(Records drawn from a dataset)

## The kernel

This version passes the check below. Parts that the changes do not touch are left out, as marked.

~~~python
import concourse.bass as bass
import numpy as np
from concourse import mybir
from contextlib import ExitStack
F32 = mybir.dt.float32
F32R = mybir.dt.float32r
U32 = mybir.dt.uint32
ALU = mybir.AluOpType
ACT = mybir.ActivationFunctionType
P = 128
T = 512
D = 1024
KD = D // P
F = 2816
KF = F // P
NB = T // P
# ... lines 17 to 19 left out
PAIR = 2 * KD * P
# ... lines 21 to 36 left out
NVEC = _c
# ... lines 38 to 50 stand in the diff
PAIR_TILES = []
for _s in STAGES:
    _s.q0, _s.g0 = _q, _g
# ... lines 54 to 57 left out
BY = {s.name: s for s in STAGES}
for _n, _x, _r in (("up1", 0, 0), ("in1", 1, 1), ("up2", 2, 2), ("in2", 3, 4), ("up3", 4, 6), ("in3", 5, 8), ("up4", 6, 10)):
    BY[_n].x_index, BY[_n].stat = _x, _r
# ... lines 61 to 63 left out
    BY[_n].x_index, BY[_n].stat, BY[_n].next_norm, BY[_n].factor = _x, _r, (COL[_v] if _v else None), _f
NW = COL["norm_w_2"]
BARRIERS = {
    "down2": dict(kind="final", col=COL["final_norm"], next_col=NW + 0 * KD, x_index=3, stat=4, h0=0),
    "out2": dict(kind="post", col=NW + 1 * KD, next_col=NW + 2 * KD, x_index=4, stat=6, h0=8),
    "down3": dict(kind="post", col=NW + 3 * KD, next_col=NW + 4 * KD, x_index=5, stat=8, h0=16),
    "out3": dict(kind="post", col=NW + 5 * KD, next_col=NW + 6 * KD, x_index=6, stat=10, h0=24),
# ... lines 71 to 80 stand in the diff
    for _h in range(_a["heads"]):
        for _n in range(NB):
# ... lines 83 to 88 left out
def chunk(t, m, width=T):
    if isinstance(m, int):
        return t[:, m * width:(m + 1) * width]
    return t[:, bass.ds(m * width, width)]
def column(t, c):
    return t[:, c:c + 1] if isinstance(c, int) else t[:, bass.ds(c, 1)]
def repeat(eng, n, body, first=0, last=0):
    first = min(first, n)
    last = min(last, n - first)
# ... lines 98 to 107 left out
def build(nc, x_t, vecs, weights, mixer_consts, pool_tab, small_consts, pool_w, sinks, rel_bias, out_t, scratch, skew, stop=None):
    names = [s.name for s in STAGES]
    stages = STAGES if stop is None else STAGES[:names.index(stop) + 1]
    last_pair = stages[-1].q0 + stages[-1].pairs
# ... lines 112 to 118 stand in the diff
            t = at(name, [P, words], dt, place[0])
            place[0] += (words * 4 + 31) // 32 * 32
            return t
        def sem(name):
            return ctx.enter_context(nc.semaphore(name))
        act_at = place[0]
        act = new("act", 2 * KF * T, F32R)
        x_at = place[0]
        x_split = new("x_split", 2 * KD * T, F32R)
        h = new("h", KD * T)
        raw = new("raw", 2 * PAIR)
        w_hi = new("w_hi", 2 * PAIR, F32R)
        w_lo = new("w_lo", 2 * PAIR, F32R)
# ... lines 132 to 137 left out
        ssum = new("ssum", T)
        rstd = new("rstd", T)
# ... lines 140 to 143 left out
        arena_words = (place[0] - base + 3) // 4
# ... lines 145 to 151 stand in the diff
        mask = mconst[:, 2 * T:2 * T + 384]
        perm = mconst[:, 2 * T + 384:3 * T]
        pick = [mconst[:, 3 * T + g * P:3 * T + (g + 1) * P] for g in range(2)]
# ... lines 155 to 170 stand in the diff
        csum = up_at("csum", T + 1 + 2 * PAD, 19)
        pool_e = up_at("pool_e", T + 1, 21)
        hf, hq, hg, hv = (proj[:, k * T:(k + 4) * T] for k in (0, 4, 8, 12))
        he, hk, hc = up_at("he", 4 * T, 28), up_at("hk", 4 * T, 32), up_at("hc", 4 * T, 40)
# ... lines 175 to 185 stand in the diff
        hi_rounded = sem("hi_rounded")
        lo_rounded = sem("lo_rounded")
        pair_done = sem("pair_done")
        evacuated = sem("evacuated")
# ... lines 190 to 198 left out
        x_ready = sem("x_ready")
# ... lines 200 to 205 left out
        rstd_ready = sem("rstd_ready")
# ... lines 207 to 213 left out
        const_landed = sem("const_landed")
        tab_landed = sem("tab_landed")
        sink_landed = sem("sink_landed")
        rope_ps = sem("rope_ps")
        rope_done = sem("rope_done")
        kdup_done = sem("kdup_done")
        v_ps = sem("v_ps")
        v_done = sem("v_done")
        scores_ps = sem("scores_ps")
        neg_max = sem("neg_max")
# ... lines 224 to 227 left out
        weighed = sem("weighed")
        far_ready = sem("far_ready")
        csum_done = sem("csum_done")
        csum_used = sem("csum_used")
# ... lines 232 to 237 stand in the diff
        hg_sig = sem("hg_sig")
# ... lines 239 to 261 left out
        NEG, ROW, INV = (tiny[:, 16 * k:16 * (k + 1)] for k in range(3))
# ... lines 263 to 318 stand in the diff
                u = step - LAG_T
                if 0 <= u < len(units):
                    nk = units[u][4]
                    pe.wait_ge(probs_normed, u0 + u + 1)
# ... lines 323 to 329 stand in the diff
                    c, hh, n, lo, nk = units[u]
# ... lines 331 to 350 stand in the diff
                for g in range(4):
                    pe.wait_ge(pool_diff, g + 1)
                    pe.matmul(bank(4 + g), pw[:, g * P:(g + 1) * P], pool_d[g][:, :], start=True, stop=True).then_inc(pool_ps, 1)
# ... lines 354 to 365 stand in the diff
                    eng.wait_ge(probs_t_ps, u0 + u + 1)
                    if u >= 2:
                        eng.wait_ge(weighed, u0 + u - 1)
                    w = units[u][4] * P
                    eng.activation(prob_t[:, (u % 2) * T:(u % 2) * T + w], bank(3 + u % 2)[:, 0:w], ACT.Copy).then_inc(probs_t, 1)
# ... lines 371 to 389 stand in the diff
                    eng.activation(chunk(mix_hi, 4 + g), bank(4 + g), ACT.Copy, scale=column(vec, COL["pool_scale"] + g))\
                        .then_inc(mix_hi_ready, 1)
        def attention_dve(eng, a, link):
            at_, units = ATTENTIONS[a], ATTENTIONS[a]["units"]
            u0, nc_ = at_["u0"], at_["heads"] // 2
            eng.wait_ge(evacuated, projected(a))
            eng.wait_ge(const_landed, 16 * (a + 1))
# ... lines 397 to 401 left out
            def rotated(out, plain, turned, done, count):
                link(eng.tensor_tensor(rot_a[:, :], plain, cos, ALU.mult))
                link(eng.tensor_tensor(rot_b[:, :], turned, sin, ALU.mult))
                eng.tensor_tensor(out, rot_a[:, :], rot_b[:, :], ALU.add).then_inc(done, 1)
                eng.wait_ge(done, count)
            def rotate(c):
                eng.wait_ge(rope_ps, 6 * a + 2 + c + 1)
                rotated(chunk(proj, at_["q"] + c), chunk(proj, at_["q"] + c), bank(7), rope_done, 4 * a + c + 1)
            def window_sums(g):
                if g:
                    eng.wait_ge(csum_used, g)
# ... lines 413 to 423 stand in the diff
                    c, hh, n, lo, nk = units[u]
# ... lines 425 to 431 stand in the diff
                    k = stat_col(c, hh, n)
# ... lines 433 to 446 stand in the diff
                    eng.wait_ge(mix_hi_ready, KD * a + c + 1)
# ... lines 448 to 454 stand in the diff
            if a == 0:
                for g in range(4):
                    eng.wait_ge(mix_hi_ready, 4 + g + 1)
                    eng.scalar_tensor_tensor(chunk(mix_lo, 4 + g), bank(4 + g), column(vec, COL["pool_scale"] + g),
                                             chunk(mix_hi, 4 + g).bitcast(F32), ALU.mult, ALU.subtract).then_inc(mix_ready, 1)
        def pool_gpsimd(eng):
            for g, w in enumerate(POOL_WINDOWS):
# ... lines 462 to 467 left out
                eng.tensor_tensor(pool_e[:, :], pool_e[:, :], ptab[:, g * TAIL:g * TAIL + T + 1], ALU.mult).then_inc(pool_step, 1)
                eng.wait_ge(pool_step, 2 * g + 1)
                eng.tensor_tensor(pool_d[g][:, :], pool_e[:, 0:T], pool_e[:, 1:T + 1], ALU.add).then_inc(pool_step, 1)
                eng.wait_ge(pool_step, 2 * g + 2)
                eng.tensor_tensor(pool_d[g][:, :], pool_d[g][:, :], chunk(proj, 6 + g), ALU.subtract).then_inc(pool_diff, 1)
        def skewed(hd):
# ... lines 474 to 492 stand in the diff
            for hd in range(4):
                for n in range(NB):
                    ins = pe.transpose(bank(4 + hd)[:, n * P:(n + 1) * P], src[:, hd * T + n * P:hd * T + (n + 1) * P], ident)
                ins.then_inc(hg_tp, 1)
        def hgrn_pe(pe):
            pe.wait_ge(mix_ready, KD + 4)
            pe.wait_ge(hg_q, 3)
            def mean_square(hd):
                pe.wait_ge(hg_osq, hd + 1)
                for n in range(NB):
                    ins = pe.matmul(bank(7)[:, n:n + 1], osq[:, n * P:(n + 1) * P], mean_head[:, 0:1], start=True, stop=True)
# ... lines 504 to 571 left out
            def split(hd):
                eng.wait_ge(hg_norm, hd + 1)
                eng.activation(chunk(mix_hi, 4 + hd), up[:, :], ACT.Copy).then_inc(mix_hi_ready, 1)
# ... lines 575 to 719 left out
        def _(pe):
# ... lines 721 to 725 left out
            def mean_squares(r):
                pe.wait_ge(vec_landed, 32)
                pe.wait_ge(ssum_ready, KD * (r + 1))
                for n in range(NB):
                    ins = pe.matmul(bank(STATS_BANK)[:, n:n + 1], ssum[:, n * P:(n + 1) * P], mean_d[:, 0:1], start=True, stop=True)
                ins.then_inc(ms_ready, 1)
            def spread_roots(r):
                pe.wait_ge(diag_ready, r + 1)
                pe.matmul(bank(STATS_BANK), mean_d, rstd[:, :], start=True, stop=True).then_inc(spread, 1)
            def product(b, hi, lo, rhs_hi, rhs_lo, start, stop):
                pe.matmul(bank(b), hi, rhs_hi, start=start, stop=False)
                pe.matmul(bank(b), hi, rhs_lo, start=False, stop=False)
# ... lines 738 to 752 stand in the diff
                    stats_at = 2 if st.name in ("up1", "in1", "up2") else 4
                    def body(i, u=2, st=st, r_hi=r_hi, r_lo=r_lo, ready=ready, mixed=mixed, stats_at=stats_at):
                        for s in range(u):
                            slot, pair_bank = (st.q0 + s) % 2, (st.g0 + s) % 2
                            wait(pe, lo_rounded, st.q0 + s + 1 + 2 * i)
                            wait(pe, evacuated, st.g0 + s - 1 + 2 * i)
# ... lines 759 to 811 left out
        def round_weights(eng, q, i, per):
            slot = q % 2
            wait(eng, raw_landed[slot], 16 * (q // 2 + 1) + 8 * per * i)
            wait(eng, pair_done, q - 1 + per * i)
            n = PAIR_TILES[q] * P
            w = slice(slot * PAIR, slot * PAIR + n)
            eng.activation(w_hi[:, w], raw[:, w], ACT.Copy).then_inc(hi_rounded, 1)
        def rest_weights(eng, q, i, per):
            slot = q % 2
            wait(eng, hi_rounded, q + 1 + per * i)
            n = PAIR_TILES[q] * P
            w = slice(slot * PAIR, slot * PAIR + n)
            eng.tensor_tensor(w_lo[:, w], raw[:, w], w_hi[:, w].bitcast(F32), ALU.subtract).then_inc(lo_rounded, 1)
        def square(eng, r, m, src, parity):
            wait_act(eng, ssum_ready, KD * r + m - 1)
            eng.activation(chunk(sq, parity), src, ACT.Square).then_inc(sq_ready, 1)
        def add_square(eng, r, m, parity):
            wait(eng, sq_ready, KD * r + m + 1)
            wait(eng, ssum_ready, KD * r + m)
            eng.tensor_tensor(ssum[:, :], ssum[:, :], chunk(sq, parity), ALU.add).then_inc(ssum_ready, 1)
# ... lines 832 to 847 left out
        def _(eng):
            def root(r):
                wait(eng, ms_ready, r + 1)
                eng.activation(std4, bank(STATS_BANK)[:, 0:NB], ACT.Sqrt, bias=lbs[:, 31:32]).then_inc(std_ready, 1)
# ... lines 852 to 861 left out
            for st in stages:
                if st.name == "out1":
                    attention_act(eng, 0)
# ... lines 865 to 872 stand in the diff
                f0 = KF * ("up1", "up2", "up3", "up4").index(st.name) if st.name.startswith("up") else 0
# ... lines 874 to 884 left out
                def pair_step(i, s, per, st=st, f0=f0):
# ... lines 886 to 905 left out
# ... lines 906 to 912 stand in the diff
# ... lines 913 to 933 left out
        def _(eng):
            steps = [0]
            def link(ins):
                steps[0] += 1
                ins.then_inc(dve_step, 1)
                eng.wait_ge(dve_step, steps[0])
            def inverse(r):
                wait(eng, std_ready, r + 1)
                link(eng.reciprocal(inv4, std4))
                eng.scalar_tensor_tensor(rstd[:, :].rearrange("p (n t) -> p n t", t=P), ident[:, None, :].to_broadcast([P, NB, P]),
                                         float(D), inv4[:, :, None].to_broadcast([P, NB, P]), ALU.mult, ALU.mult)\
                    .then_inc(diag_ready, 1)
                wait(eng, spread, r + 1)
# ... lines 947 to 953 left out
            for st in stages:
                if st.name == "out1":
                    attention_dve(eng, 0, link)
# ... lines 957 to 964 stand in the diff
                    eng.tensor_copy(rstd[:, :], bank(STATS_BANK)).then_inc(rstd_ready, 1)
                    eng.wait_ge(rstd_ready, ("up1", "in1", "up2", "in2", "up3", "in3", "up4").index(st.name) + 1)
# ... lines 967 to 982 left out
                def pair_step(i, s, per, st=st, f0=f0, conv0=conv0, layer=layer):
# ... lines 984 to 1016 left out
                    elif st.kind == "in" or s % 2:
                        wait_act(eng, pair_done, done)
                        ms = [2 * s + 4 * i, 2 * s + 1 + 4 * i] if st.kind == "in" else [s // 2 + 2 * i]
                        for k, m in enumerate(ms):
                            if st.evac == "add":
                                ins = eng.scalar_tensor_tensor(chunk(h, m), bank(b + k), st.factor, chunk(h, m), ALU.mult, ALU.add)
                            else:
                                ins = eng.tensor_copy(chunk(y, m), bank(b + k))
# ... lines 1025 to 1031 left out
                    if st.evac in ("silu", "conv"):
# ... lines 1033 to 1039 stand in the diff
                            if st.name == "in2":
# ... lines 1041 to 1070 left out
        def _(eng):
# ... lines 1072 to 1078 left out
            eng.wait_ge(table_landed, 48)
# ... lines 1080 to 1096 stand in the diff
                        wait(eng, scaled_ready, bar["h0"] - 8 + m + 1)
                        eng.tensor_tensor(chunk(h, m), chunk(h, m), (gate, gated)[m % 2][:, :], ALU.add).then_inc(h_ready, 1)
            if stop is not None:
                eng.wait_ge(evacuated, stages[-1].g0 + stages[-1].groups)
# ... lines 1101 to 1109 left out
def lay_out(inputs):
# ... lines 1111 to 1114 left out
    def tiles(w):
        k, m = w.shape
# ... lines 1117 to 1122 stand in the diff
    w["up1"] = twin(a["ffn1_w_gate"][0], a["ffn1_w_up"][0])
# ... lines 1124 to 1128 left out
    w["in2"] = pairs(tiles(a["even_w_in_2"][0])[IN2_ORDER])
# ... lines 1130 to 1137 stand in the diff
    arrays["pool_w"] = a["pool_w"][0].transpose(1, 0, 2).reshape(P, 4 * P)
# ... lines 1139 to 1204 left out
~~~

WORK ORDER: Using the data above, extract exactly the lines from the one that holds "next_col=NW + 6" to the one that holds "act_at = place[0]", both ends included, and no others.

REPLY TO THE TASK:
    "out3": dict(kind="post", col=NW + 5 * KD, next_col=NW + 6 * KD, x_index=6, stat=10, h0=24),
# ... lines 71 to 80 stand in the diff
    for _h in range(_a["heads"]):
        for _n in range(NB):
# ... lines 83 to 88 left out
def chunk(t, m, width=T):
    if isinstance(m, int):
        return t[:, m * width:(m + 1) * width]
    return t[:, bass.ds(m * width, width)]
def column(t, c):
    return t[:, c:c + 1] if isinstance(c, int) else t[:, bass.ds(c, 1)]
def repeat(eng, n, body, first=0, last=0):
    first = min(first, n)
    last = min(last, n - first)
# ... lines 98 to 107 left out
def build(nc, x_t, vecs, weights, mixer_consts, pool_tab, small_consts, pool_w, sinks, rel_bias, out_t, scratch, skew, stop=None):
    names = [s.name for s in STAGES]
    stages = STAGES if stop is None else STAGES[:names.index(stop) + 1]
    last_pair = stages[-1].q0 + stages[-1].pairs
# ... lines 112 to 118 stand in the diff
            t = at(name, [P, words], dt, place[0])
            place[0] += (words * 4 + 31) // 32 * 32
            return t
        def sem(name):
            return ctx.enter_context(nc.semaphore(name))
        act_at = place[0]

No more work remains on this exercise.